## Problem details
Which lines of the records below contain the string "activation"? Report each of them.

## Records for this exercise
──────────────────────────────

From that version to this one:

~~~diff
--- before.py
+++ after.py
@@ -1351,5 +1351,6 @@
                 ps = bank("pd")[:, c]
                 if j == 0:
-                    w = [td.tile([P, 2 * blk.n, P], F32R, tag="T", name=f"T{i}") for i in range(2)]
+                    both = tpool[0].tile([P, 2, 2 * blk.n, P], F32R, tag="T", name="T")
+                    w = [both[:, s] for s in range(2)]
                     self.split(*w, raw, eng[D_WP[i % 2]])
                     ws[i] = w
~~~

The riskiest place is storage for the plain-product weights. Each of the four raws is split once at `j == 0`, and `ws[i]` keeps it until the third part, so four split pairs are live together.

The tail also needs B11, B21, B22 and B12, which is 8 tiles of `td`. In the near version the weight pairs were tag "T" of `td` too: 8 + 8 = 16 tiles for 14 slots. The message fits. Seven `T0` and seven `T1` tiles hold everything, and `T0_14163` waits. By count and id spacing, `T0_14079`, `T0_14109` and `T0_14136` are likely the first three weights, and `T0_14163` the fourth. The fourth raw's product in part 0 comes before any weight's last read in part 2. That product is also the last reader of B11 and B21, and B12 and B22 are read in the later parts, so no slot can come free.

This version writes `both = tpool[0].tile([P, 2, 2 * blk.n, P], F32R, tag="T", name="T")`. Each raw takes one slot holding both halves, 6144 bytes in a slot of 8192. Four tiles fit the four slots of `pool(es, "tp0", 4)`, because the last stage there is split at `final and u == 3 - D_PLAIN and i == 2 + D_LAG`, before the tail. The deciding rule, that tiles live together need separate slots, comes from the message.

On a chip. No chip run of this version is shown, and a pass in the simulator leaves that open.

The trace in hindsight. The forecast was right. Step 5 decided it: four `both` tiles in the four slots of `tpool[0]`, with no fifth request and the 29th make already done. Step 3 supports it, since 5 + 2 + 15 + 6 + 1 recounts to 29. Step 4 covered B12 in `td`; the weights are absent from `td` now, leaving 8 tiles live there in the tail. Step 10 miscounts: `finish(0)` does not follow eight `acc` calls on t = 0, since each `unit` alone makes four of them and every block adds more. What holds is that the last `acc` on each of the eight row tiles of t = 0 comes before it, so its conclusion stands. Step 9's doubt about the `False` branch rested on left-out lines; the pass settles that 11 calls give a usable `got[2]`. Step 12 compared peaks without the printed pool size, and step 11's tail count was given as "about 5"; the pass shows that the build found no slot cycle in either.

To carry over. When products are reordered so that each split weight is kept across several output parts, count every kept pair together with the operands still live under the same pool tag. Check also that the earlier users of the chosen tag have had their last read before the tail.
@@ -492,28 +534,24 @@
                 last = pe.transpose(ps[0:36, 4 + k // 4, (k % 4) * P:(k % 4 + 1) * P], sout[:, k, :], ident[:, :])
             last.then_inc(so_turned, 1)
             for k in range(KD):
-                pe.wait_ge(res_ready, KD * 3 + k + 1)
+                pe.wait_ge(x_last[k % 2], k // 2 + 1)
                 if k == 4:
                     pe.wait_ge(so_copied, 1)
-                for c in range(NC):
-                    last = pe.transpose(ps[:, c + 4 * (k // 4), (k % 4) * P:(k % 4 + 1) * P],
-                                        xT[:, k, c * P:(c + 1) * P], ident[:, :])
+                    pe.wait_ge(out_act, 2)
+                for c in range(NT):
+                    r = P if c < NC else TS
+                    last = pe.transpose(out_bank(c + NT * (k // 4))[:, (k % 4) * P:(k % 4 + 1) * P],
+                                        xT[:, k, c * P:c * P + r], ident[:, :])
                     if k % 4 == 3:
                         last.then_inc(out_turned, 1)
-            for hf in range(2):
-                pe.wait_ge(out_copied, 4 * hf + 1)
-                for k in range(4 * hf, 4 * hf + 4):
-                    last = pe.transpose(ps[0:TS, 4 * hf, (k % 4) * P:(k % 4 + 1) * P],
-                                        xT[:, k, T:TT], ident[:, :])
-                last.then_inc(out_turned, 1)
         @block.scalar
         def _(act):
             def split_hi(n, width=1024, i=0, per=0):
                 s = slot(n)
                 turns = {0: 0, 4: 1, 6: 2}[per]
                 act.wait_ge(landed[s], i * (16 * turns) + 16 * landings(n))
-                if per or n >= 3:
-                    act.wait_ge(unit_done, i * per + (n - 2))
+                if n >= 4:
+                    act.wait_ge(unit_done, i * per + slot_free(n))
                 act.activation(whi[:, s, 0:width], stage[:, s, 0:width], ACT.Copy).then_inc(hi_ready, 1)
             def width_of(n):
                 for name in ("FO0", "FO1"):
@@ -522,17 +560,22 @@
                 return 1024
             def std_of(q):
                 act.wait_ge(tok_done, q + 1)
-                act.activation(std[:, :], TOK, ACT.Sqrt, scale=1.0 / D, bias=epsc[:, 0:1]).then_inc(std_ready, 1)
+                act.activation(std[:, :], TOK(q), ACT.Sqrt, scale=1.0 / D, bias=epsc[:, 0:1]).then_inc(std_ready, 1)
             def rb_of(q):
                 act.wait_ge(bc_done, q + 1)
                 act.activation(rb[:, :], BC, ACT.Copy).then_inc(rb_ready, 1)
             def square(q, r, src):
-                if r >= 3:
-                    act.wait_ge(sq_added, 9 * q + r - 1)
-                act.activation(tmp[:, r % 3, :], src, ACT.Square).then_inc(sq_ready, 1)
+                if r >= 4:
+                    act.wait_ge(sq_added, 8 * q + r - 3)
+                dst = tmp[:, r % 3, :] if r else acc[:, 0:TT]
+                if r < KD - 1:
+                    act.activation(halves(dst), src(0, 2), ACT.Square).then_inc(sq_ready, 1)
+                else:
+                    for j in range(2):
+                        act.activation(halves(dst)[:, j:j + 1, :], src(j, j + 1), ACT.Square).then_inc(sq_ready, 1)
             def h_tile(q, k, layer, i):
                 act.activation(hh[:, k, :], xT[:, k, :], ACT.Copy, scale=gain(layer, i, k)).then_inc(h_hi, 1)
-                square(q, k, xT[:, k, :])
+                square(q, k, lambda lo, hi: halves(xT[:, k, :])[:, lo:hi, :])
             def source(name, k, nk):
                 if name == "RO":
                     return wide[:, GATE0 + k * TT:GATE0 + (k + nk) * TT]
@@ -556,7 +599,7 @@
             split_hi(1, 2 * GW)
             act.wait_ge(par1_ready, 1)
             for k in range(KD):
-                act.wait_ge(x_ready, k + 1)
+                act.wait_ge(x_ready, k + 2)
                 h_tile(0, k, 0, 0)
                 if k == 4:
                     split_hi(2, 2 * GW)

──────────────────────────────

## Expected output
                 act.activation(whi[:, s, 0:width], stage[:, s, 0:width], ACT.Copy).then_inc(hi_ready, 1)
-                act.activation(std[:, :], TOK, ACT.Sqrt, scale=1.0 / D, bias=epsc[:, 0:1]).then_inc(std_ready, 1)
+                act.activation(std[:, :], TOK(q), ACT.Sqrt, scale=1.0 / D, bias=epsc[:, 0:1]).then_inc(std_ready, 1)
                 act.activation(rb[:, :], BC, ACT.Copy).then_inc(rb_ready, 1)
-                act.activation(tmp[:, r % 3, :], src, ACT.Square).then_inc(sq_ready, 1)
+                    act.activation(halves(dst), src(0, 2), ACT.Square).then_inc(sq_ready, 1)
+                        act.activation(halves(dst)[:, j:j + 1, :], src(j, j + 1), ACT.Square).then_inc(sq_ready, 1)
                 act.activation(hh[:, k, :], xT[:, k, :], ACT.Copy, scale=gain(layer, i, k)).then_inc(h_hi, 1)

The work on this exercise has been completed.